▶ [EXERCISE DESCRIPTION]
Please write out the line containing "12. Weighing. Counts, algebra, flags" and each line after it through the end of the data, exactly, and nothing else.

RECORD EXTRACTS: Begin

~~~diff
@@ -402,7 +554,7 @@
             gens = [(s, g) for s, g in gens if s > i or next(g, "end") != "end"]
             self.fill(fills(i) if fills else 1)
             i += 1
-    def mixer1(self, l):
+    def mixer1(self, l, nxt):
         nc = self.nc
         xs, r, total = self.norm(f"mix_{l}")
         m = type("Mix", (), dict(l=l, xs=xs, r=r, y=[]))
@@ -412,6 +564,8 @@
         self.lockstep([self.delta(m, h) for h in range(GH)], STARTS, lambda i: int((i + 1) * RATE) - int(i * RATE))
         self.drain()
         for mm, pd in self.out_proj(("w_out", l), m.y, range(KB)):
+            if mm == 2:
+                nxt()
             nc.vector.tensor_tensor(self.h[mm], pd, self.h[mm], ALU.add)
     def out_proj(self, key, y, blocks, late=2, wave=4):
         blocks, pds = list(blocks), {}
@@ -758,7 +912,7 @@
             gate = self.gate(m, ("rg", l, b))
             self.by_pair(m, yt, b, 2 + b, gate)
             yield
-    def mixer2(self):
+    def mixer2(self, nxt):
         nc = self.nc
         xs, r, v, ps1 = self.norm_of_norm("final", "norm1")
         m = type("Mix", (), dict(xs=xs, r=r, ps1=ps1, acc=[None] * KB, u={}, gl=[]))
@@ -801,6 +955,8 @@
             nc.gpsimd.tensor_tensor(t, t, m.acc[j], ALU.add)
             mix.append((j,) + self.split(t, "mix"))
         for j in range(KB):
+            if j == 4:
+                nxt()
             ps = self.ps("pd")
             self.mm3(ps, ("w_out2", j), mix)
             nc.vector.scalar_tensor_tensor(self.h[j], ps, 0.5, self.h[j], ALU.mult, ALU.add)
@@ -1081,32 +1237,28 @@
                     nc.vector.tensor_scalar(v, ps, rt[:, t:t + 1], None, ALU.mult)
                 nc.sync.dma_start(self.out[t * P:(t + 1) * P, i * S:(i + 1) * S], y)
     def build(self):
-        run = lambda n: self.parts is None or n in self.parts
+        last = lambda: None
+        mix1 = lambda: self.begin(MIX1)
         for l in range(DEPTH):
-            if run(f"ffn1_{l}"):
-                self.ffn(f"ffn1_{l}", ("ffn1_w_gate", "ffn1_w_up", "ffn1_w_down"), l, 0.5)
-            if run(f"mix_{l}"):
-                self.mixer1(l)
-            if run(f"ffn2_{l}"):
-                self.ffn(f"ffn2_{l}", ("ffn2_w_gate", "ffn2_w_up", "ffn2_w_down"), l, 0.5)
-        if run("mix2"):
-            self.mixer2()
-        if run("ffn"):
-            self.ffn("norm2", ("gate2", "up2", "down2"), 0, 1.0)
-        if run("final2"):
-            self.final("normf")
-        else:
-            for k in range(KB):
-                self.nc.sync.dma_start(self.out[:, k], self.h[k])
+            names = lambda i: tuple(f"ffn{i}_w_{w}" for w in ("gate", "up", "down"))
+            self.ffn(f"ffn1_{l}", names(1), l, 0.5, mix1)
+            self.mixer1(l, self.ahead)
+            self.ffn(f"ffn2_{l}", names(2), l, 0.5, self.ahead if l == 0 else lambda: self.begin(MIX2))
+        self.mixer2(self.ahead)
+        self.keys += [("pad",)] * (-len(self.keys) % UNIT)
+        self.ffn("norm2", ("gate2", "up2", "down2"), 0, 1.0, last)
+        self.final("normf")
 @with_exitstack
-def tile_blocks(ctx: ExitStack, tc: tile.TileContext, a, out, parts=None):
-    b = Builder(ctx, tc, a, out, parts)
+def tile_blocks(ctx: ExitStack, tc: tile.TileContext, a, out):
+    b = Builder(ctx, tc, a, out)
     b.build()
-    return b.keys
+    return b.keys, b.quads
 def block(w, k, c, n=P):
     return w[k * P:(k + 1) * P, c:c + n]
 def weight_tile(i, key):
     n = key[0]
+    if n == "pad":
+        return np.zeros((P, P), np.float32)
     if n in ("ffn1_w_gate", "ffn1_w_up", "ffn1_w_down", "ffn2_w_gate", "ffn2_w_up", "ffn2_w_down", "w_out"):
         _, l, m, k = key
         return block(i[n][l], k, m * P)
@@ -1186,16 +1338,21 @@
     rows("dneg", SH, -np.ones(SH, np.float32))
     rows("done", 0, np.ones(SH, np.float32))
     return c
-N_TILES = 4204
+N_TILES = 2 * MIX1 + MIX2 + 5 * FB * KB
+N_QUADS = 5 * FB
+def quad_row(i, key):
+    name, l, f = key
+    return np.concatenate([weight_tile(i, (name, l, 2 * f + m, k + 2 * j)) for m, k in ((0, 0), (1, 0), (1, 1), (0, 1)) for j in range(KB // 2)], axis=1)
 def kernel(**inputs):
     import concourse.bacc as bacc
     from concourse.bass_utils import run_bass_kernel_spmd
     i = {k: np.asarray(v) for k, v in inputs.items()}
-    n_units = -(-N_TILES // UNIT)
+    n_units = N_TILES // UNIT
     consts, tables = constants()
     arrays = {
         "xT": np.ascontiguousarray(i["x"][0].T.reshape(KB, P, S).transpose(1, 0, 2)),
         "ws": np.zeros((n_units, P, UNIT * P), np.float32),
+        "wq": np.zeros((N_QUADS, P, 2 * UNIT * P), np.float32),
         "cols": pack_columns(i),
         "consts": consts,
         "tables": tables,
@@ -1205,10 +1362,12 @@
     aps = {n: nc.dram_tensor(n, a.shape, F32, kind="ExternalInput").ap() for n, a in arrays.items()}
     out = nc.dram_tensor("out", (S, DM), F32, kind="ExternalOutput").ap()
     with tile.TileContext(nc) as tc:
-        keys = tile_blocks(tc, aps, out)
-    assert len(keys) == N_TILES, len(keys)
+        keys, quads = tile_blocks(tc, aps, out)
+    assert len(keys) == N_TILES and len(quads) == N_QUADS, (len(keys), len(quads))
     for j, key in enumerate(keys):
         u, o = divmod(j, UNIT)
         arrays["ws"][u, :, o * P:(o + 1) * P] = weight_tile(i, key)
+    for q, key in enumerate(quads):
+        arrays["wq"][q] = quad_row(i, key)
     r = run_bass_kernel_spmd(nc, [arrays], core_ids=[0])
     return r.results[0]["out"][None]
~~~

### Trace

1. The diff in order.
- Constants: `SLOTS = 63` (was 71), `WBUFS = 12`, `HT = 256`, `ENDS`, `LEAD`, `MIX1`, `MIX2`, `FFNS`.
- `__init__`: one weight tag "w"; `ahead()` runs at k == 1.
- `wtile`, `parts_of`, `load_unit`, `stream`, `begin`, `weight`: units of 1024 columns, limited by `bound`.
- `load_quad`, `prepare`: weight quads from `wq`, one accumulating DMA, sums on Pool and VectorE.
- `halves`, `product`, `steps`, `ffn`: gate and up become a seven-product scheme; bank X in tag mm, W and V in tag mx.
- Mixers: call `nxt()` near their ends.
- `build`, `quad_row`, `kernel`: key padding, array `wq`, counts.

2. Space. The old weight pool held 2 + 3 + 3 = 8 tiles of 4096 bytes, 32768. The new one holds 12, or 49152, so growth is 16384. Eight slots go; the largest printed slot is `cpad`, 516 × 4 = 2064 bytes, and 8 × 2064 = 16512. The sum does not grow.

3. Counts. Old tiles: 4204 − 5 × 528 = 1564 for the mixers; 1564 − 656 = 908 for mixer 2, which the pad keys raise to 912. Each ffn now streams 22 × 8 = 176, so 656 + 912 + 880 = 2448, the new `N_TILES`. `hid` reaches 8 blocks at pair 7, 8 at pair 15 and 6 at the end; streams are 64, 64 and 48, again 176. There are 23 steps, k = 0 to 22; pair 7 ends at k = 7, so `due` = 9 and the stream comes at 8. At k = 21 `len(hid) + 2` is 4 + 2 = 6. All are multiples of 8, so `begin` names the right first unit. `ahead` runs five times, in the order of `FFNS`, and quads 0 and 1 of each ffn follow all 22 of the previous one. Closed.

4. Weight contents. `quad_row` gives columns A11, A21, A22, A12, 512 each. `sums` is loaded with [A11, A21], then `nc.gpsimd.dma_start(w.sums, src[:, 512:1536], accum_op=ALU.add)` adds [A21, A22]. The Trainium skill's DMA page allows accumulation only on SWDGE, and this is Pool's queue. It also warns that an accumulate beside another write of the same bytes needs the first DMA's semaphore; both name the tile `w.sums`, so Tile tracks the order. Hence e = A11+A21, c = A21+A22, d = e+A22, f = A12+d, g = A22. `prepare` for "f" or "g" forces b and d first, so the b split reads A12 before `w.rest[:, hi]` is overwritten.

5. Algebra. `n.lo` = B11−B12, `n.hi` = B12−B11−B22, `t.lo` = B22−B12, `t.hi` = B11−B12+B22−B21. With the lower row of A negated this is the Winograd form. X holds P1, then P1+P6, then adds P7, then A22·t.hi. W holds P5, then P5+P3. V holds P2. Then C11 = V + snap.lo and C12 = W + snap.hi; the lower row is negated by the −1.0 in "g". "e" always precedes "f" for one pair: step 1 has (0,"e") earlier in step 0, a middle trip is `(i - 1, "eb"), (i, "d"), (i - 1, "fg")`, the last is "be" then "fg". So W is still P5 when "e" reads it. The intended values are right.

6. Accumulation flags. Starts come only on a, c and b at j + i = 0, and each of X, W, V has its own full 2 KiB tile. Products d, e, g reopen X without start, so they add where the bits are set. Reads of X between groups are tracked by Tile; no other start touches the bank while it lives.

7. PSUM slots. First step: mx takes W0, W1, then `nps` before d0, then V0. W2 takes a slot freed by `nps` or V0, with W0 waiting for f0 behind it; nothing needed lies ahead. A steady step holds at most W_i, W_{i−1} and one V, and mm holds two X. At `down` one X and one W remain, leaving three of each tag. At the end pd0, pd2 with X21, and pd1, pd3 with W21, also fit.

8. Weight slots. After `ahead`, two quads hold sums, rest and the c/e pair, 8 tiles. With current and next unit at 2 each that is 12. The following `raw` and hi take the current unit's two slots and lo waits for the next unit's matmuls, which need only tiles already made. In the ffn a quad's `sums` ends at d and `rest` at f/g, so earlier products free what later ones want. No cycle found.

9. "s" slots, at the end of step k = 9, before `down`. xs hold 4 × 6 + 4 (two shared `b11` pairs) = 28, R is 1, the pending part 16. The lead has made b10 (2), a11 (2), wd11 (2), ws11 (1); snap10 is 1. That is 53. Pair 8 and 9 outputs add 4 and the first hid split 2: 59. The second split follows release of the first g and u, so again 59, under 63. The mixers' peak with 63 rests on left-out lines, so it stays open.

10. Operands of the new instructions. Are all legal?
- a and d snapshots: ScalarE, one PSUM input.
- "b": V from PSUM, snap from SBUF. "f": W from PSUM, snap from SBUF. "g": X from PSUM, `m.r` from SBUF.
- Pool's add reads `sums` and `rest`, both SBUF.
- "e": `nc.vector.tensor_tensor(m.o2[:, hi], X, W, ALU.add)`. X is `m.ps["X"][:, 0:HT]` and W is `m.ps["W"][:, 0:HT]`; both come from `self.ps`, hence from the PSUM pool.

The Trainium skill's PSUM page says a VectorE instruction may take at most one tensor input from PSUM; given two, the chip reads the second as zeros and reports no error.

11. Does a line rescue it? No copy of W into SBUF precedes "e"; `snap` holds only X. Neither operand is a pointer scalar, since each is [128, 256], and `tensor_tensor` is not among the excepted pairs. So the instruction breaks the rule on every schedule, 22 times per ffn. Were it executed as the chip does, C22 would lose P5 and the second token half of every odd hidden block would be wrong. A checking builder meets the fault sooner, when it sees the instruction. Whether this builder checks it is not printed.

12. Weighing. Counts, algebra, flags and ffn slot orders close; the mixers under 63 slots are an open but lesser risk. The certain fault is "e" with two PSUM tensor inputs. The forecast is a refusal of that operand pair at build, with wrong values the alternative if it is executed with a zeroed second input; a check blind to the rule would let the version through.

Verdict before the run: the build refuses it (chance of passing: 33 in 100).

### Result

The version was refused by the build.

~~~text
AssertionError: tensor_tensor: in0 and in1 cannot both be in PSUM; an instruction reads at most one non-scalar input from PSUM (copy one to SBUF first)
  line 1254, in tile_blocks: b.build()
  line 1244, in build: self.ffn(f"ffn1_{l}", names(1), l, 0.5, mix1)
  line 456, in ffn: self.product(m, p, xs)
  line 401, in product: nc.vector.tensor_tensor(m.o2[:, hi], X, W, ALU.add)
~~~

RECORD EXTRACTS: End

▶ [SOLUTION TO THE EXERCISE]
12. Weighing. Counts, algebra, flags and ffn slot orders close; the mixers under 63 slots are an open but lesser risk. The certain fault is "e" with two PSUM tensor inputs. The forecast is a refusal of that operand pair at build, with wrong values the alternative if it is executed with a zeroed second input; a check blind to the rule would let the version through.

Verdict before the run: the build refuses it (chance of passing: 33 in 100).

### Result

The version was refused by the build.

~~~text
AssertionError: tensor_tensor: in0 and in1 cannot both be in PSUM; an instruction reads at most one non-scalar input from PSUM (copy one to SBUF first)
  line 1254, in tile_blocks: b.build()
  line 1244, in build: self.ffn(f"ffn1_{l}", names(1), l, 0.5, mix1)
  line 456, in ffn: self.product(m, p, xs)
  line 401, in product: nc.vector.tensor_tensor(m.o2[:, hi], X, W, ALU.add)
~~~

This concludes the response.